**Work item**:
Beginning at the top of the data below, write out every line exactly until you reach the line with "ScalarE from the", and include that line.

**Recorded information**:
>>>

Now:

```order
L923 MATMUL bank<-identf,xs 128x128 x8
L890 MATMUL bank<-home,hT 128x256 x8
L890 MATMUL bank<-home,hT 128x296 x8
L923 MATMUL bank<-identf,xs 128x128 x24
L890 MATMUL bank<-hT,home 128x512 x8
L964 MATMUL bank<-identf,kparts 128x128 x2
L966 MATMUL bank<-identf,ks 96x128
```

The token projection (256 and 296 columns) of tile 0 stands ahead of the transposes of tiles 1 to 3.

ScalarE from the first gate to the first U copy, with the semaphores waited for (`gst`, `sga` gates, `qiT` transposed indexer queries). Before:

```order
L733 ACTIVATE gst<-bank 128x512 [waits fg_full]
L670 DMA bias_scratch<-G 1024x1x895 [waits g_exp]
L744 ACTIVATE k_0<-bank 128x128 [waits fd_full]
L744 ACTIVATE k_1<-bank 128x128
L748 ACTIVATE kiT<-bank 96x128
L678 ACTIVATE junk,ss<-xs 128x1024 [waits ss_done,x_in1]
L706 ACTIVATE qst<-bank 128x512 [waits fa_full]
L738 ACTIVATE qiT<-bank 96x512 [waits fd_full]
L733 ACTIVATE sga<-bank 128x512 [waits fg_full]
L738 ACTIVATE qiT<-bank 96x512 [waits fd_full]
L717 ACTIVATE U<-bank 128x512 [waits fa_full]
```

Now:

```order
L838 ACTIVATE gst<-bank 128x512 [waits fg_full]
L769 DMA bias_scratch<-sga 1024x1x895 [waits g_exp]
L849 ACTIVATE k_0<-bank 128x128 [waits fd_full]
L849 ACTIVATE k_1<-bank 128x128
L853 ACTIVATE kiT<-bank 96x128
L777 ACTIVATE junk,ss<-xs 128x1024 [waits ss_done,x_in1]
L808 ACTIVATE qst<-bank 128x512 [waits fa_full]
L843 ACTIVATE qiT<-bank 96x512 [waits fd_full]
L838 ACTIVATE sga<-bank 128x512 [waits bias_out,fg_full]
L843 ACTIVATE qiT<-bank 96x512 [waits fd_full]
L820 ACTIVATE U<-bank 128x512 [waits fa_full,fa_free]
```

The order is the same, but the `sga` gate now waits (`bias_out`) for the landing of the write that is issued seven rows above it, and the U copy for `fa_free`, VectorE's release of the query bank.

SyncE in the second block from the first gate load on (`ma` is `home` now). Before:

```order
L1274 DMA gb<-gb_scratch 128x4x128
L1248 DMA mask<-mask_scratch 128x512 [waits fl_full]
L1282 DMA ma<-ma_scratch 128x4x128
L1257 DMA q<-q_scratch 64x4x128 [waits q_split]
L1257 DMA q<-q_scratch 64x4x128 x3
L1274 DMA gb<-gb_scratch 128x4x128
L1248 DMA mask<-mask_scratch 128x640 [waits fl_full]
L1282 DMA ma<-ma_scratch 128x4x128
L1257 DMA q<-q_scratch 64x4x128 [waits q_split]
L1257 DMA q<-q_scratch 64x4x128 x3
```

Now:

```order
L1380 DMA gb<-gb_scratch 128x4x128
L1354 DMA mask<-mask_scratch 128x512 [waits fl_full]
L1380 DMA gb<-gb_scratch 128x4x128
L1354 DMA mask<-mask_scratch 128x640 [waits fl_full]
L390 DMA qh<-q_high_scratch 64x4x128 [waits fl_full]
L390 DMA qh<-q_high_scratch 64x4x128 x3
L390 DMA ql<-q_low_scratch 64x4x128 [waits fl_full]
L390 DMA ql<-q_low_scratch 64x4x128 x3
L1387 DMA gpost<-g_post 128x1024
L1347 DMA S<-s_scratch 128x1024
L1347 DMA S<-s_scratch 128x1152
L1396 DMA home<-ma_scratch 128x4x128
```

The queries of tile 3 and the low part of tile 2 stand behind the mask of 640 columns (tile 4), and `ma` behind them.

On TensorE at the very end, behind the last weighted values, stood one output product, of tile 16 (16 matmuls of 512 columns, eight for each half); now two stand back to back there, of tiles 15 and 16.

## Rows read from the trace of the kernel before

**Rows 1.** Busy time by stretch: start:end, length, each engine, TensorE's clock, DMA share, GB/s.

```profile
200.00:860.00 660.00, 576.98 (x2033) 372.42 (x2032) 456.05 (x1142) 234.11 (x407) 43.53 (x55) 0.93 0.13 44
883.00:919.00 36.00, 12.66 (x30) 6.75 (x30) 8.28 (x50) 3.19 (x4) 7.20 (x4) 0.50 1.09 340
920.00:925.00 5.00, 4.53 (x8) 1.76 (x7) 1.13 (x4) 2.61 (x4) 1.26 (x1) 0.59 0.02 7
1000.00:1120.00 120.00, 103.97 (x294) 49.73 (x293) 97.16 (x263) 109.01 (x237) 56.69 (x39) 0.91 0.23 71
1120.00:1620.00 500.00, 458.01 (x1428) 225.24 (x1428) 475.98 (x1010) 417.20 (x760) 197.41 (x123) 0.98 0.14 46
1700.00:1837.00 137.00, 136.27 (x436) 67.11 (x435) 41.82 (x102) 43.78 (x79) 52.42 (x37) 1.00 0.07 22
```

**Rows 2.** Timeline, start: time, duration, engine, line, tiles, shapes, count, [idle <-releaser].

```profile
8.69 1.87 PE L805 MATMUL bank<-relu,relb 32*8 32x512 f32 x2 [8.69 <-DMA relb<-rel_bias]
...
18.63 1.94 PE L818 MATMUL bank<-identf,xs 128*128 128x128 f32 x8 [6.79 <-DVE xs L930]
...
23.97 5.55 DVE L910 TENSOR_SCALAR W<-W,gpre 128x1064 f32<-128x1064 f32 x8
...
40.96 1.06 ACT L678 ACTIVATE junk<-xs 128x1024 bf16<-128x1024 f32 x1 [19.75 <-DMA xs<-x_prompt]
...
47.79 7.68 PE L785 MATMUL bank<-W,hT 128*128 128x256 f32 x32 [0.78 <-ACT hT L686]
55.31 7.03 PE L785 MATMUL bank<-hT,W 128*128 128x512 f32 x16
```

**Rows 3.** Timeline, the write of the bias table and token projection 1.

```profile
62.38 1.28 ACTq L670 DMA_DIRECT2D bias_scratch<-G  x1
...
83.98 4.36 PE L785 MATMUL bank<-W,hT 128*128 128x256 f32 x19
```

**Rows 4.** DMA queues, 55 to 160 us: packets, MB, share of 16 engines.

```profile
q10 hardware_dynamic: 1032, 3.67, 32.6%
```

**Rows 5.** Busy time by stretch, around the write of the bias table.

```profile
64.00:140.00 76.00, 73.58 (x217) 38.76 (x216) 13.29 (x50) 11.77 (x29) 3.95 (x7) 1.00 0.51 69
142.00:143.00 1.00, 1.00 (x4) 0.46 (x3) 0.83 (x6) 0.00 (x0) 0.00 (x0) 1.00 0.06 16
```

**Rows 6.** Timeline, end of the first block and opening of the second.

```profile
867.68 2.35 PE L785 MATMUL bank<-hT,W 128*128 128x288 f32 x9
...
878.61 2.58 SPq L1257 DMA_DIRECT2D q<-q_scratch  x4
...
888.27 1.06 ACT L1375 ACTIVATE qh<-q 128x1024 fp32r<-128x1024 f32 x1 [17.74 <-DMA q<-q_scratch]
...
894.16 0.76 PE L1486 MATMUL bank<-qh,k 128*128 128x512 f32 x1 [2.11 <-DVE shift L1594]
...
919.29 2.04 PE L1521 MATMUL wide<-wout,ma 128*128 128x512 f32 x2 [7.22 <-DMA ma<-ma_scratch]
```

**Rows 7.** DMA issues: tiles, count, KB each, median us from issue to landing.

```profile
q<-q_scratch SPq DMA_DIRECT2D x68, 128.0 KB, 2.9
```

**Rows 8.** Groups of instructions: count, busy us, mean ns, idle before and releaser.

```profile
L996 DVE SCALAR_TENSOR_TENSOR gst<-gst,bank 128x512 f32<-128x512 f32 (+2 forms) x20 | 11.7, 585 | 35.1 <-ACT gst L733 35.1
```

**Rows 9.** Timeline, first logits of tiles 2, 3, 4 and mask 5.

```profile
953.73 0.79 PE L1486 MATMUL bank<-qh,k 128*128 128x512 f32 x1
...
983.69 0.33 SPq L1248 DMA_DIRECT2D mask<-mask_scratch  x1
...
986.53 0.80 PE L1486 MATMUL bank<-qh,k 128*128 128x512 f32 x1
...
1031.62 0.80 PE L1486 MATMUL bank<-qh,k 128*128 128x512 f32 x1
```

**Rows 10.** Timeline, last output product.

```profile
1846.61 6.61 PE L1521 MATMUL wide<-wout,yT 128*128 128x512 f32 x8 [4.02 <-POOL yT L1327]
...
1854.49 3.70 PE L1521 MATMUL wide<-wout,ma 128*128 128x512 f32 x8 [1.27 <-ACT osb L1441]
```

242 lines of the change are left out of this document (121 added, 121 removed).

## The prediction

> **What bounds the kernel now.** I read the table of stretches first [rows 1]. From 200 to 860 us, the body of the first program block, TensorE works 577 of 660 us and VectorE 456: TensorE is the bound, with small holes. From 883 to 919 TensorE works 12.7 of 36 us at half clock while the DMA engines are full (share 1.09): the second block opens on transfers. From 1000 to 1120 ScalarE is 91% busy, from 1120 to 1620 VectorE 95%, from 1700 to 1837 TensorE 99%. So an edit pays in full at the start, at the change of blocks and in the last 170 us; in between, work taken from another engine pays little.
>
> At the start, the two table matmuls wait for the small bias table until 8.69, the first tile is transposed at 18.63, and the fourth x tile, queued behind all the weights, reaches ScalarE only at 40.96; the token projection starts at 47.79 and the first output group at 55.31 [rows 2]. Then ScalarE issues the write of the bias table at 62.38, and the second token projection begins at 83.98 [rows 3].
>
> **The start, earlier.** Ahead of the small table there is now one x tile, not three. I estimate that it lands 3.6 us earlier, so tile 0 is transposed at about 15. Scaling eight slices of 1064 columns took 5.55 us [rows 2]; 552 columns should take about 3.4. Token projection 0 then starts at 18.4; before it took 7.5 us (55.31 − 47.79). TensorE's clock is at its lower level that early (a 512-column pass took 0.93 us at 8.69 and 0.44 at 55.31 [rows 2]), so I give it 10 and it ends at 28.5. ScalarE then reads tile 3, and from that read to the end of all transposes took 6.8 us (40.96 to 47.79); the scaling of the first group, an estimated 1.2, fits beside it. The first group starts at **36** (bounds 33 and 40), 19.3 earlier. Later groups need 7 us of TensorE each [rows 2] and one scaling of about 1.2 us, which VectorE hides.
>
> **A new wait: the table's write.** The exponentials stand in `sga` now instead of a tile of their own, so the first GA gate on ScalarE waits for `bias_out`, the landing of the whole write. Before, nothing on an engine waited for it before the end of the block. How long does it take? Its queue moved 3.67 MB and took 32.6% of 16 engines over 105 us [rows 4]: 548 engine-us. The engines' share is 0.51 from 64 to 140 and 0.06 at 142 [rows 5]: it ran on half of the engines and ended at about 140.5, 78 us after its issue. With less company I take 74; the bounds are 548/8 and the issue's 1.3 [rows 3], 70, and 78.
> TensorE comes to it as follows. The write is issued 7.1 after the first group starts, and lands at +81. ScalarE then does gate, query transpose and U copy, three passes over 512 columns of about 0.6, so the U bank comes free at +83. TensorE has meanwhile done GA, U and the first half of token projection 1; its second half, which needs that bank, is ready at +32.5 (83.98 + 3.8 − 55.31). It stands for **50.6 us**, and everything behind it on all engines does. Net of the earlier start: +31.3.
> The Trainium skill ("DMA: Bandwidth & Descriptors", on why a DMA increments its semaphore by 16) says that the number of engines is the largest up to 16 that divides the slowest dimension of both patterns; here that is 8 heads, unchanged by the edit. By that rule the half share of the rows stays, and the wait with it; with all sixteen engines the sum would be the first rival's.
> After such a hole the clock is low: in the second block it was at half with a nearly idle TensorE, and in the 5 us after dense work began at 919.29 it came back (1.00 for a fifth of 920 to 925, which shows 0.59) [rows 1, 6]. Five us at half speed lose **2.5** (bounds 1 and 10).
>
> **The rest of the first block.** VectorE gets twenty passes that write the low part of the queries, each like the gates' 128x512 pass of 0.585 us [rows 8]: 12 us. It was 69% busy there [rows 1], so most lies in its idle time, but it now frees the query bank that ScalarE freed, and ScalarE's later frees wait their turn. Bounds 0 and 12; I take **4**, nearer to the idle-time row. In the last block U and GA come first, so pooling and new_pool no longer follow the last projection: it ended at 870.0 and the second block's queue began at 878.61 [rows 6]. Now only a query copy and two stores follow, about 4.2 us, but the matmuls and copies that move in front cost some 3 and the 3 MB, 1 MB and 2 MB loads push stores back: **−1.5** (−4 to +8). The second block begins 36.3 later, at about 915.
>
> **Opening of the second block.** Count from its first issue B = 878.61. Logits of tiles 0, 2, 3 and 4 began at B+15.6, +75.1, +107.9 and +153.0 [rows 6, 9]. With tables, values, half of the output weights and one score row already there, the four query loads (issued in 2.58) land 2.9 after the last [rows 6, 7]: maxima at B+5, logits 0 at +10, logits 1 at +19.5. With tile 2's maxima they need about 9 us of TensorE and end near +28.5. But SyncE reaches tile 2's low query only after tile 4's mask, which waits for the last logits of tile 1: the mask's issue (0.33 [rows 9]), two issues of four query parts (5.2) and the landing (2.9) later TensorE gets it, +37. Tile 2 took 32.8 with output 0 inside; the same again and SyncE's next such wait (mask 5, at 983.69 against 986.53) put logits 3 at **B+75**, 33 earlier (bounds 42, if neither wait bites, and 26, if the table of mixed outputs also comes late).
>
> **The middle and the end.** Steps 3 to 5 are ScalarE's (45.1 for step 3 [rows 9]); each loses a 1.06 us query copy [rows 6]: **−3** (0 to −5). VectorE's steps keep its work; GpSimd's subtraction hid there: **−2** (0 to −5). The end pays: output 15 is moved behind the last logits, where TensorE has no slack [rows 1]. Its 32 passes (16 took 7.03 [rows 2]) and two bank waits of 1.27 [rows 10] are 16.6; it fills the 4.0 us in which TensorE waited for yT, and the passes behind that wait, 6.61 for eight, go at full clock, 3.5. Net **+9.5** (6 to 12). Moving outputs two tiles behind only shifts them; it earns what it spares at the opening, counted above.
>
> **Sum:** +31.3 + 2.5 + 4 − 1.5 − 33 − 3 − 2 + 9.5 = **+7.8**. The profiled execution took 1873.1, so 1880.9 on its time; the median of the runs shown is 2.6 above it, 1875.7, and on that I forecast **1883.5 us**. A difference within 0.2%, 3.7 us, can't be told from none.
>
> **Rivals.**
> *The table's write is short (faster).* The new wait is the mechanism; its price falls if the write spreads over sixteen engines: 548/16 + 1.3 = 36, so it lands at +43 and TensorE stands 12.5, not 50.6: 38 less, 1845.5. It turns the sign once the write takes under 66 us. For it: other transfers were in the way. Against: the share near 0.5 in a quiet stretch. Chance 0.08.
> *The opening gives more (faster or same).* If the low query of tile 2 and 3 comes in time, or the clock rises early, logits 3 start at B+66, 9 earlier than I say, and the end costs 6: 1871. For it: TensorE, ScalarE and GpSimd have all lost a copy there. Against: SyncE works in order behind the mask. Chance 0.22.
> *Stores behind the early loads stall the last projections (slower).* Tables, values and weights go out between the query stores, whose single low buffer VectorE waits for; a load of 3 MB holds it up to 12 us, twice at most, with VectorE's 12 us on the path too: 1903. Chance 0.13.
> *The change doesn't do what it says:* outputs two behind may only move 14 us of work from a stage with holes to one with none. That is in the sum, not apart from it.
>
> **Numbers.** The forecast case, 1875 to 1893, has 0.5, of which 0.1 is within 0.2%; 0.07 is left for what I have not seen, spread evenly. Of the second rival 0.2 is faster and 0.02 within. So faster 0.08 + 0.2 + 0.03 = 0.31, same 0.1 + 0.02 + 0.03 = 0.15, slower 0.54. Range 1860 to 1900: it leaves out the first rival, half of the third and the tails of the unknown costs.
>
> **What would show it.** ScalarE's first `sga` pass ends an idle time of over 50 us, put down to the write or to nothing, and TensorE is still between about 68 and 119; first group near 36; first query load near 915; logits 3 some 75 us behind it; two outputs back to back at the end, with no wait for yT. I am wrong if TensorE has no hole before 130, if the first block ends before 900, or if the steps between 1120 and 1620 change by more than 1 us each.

<<<

**Solution to the problem**:
Now:

```order
L923 MATMUL bank<-identf,xs 128x128 x8
L890 MATMUL bank<-home,hT 128x256 x8
L890 MATMUL bank<-home,hT 128x296 x8
L923 MATMUL bank<-identf,xs 128x128 x24
L890 MATMUL bank<-hT,home 128x512 x8
L964 MATMUL bank<-identf,kparts 128x128 x2
L966 MATMUL bank<-identf,ks 96x128
```

The token projection (256 and 296 columns) of tile 0 stands ahead of the transposes of tiles 1 to 3.

ScalarE from the first gate to the first U copy, with the semaphores waited for (`gst`, `sga` gates, `qiT` transposed indexer queries). Before:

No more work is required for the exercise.